WORK REQUEST – Working from the records below, repeat exactly the lines starting at the line that contains "# ... lines 798 to 801 left out" and ending at the line that contains "finish(feature_job(name, (2 *", inclusive.

Source data:
------------------------------------------------------------------------

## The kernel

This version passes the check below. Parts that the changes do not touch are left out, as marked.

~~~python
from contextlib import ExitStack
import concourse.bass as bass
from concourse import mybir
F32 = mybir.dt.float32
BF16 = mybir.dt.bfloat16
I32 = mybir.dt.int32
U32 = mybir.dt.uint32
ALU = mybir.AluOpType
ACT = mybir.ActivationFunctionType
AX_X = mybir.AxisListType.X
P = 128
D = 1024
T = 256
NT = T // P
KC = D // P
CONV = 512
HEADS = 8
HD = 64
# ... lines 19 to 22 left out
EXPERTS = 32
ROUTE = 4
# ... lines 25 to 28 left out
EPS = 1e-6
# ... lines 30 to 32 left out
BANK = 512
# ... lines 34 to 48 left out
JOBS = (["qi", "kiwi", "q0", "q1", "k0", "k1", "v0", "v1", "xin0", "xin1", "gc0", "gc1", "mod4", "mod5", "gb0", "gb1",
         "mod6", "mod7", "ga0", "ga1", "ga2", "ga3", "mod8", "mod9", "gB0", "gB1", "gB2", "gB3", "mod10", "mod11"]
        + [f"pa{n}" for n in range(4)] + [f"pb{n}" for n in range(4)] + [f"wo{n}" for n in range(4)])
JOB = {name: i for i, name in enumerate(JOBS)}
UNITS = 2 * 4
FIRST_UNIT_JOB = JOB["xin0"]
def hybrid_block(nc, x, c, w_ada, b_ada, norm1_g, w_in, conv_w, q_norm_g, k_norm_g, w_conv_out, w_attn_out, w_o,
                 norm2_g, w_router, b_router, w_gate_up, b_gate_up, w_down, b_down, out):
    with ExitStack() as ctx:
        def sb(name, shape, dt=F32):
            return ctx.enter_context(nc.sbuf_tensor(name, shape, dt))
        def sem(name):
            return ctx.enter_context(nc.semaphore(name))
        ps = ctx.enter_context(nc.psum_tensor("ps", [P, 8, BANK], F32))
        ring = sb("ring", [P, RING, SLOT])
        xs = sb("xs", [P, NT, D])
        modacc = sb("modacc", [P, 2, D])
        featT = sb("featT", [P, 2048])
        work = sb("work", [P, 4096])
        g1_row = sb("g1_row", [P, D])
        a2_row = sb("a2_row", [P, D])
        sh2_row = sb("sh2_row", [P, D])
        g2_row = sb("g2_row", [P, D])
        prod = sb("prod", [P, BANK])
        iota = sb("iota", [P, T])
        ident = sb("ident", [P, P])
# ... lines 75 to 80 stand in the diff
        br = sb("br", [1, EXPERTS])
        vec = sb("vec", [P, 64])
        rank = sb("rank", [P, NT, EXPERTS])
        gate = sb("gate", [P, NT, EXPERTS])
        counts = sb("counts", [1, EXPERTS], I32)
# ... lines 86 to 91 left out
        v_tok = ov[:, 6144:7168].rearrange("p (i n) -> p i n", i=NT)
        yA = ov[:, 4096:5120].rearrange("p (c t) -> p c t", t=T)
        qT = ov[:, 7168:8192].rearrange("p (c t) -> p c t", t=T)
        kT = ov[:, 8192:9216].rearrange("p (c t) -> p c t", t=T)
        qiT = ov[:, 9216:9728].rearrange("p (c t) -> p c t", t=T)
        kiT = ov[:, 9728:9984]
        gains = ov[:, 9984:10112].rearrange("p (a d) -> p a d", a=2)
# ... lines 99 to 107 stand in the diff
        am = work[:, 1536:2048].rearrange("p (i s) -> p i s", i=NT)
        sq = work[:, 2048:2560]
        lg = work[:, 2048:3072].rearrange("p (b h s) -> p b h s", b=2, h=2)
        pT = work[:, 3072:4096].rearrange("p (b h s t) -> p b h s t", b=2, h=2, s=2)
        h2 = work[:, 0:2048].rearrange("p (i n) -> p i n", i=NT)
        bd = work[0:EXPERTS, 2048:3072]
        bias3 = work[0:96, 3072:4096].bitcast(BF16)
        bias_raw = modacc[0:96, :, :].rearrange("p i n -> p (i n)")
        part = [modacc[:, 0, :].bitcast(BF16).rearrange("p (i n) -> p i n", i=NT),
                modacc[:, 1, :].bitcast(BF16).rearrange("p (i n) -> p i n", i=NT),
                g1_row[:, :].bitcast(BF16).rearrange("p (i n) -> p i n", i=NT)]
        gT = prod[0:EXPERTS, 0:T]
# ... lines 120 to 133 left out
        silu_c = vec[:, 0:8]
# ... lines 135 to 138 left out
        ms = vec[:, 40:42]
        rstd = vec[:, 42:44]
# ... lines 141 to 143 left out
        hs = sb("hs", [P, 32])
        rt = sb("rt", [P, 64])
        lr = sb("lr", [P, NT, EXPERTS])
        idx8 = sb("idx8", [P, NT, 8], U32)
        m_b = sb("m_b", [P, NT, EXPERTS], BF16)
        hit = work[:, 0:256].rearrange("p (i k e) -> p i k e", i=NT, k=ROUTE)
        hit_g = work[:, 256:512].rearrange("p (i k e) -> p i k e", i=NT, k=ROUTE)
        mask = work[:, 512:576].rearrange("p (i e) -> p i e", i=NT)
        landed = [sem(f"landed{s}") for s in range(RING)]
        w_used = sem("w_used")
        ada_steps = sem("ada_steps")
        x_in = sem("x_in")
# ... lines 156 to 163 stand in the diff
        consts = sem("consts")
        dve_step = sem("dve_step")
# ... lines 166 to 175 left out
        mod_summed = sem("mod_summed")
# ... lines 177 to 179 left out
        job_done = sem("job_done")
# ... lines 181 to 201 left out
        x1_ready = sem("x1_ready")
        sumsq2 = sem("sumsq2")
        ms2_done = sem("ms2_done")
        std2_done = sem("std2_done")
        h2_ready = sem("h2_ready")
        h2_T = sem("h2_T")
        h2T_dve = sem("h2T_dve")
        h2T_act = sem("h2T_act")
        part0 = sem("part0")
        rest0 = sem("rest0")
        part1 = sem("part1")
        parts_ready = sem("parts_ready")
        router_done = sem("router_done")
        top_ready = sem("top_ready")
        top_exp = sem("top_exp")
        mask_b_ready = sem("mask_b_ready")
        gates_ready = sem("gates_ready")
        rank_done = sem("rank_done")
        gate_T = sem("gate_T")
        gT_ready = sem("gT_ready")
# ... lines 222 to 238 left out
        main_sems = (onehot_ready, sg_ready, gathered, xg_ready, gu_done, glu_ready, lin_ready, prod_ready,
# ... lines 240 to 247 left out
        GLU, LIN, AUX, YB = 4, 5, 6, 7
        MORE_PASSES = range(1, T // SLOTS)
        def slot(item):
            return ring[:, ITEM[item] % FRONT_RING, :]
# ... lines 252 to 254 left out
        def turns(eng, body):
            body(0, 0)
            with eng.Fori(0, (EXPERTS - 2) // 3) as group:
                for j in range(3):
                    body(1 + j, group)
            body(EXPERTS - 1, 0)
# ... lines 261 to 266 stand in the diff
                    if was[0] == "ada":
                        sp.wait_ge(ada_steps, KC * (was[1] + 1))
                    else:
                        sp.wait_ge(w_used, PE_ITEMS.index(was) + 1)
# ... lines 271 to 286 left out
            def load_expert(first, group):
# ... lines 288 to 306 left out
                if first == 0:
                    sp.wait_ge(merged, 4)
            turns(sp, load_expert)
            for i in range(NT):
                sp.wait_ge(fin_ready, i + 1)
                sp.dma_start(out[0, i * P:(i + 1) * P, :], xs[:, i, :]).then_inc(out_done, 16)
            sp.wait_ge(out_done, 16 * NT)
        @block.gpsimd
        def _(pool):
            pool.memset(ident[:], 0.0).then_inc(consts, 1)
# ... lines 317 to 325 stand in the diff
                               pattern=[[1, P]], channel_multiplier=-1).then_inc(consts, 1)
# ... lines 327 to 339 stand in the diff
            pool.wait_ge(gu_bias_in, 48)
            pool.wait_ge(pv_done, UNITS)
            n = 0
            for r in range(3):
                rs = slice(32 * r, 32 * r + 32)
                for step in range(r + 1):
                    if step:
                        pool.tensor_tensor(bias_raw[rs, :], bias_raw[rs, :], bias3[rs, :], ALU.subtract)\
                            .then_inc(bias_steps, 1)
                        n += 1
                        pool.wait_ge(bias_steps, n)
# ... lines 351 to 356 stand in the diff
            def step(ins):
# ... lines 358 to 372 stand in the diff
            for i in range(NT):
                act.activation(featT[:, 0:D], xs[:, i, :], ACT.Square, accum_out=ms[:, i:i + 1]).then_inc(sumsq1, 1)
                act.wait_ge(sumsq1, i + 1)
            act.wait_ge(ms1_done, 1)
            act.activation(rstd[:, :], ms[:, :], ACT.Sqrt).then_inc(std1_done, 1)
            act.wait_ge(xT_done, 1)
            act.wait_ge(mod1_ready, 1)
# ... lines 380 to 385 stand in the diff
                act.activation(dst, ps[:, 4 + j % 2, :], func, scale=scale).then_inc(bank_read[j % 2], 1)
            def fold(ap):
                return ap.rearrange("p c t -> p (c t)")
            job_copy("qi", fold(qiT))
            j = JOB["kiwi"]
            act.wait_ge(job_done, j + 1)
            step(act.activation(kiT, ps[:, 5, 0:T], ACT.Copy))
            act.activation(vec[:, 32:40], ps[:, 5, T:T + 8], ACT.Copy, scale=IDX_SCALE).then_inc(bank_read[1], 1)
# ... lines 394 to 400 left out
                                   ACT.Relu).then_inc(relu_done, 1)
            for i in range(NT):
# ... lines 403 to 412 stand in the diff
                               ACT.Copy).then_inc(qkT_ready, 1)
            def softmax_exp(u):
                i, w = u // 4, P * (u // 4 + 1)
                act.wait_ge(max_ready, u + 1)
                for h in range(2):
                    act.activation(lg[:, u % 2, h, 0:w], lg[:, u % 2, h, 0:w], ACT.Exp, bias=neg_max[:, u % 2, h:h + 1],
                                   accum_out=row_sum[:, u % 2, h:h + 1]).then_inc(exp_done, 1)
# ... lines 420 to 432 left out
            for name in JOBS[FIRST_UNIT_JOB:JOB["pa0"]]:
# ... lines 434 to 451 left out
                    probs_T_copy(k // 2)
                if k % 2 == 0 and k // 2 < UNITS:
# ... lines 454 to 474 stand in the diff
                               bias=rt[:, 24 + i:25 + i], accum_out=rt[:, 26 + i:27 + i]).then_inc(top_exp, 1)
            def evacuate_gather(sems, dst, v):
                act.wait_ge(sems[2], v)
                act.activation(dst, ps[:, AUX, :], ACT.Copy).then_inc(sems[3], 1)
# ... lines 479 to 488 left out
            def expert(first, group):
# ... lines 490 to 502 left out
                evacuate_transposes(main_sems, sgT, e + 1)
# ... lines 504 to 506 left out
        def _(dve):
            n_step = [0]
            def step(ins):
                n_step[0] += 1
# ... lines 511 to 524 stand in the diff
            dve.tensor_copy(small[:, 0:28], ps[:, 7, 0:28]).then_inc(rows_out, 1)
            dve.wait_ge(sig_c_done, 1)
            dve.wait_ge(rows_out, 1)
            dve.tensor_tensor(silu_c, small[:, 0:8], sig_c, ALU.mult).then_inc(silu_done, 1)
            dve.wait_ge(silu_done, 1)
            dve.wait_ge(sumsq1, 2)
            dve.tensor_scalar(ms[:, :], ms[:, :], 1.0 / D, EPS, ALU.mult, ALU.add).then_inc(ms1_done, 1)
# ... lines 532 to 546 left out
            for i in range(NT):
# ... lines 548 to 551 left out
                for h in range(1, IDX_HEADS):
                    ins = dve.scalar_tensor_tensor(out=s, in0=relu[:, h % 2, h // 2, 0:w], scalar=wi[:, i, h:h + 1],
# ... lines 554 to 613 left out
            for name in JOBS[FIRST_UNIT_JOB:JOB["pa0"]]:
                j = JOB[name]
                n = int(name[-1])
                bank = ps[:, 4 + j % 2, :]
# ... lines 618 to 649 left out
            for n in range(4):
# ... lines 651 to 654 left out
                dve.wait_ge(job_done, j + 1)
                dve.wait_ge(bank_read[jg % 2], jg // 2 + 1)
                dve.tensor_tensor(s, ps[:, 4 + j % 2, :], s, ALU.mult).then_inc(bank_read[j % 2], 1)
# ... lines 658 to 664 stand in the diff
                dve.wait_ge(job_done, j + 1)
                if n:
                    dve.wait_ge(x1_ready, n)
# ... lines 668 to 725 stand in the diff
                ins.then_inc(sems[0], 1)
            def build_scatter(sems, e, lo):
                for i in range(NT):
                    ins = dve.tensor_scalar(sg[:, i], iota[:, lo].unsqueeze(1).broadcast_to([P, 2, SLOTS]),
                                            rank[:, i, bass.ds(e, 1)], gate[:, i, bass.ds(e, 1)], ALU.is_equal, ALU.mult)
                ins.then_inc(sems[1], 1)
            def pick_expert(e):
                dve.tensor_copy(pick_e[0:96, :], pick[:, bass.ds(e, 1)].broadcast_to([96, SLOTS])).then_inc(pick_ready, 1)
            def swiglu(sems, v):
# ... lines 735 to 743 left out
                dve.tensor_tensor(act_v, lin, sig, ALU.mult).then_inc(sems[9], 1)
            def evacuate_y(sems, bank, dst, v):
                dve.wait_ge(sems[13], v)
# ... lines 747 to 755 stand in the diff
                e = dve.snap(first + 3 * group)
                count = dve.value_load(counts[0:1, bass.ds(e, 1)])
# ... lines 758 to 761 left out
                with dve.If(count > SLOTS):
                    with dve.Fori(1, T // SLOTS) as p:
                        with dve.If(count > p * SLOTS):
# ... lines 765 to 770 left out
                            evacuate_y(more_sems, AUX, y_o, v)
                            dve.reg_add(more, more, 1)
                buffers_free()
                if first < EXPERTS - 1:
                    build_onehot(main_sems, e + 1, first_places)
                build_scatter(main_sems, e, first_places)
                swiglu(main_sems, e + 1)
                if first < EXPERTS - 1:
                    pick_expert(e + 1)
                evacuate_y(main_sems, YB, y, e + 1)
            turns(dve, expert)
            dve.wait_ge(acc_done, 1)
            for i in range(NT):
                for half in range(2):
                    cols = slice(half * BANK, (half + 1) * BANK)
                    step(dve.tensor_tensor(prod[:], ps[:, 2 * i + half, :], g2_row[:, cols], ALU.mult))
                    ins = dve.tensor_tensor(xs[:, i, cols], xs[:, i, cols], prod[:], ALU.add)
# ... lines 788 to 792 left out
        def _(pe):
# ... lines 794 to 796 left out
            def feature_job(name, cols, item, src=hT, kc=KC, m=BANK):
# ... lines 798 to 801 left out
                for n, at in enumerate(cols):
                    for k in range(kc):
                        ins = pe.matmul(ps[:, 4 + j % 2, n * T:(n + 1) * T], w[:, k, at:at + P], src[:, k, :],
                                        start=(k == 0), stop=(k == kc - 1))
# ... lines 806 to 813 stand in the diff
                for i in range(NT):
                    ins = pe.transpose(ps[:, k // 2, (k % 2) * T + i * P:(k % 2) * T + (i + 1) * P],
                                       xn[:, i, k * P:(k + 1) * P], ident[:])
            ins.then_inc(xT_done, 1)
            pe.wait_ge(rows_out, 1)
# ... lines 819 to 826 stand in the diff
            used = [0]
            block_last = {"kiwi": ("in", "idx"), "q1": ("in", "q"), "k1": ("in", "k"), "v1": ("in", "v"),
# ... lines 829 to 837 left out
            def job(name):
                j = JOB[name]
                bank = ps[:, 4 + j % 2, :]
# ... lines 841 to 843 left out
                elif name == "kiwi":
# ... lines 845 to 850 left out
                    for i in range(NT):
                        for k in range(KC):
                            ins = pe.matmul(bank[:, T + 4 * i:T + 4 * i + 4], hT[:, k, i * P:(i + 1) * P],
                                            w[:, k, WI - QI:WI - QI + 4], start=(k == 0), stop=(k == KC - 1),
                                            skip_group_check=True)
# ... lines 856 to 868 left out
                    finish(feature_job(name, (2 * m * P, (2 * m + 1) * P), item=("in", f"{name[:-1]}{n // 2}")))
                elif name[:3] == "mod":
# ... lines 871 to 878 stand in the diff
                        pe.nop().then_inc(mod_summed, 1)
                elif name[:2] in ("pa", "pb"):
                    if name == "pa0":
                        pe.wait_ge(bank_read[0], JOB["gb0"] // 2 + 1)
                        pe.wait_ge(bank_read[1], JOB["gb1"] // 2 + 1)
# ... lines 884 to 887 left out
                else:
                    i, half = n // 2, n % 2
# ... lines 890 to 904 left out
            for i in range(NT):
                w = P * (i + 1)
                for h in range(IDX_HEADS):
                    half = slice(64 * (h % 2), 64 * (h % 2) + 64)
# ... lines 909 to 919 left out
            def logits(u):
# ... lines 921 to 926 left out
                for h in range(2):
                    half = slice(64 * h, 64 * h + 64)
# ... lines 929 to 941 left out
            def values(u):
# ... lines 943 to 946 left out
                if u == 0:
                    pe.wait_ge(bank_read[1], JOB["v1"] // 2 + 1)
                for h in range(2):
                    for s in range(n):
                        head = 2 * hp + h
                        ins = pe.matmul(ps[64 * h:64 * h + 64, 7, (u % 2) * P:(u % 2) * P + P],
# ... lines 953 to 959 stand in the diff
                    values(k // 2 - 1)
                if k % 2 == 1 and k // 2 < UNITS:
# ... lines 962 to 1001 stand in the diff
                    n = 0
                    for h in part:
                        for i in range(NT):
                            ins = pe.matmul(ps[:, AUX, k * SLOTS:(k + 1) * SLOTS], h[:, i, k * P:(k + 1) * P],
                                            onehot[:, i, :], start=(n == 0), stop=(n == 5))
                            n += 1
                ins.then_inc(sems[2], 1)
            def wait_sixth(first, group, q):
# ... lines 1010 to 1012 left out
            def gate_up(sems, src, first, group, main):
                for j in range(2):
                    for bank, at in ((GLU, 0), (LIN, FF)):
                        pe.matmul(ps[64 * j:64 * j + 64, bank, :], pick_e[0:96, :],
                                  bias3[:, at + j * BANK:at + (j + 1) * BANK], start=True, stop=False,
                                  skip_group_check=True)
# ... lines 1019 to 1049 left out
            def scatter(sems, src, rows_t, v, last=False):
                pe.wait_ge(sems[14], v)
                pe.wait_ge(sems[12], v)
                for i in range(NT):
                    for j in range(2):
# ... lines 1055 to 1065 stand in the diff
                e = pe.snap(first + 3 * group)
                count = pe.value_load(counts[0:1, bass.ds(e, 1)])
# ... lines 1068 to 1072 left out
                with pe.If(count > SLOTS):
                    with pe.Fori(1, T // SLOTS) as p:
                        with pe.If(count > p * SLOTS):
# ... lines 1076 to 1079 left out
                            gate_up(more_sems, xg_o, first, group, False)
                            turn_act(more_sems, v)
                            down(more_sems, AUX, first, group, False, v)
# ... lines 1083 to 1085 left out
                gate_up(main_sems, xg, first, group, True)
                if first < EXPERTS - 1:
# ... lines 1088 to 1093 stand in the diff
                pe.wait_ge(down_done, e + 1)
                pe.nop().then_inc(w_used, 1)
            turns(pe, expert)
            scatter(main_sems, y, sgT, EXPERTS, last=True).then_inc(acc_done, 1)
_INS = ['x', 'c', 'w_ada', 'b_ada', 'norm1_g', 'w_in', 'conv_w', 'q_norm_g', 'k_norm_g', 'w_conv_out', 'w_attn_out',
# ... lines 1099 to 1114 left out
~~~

------------------------------------------------------------------------

RESULT OF THIS TASK –
# ... lines 798 to 801 left out
                for n, at in enumerate(cols):
                    for k in range(kc):
                        ins = pe.matmul(ps[:, 4 + j % 2, n * T:(n + 1) * T], w[:, k, at:at + P], src[:, k, :],
                                        start=(k == 0), stop=(k == kc - 1))
# ... lines 806 to 813 stand in the diff
                for i in range(NT):
                    ins = pe.transpose(ps[:, k // 2, (k % 2) * T + i * P:(k % 2) * T + (i + 1) * P],
                                       xn[:, i, k * P:(k + 1) * P], ident[:])
            ins.then_inc(xT_done, 1)
            pe.wait_ge(rows_out, 1)
# ... lines 819 to 826 stand in the diff
            used = [0]
            block_last = {"kiwi": ("in", "idx"), "q1": ("in", "q"), "k1": ("in", "k"), "v1": ("in", "v"),
# ... lines 829 to 837 left out
            def job(name):
                j = JOB[name]
                bank = ps[:, 4 + j % 2, :]
# ... lines 841 to 843 left out
                elif name == "kiwi":
# ... lines 845 to 850 left out
                    for i in range(NT):
                        for k in range(KC):
                            ins = pe.matmul(bank[:, T + 4 * i:T + 4 * i + 4], hT[:, k, i * P:(i + 1) * P],
                                            w[:, k, WI - QI:WI - QI + 4], start=(k == 0), stop=(k == KC - 1),
                                            skip_group_check=True)
# ... lines 856 to 868 left out
                    finish(feature_job(name, (2 * m * P, (2 * m + 1) * P), item=("in", f"{name[:-1]}{n // 2}")))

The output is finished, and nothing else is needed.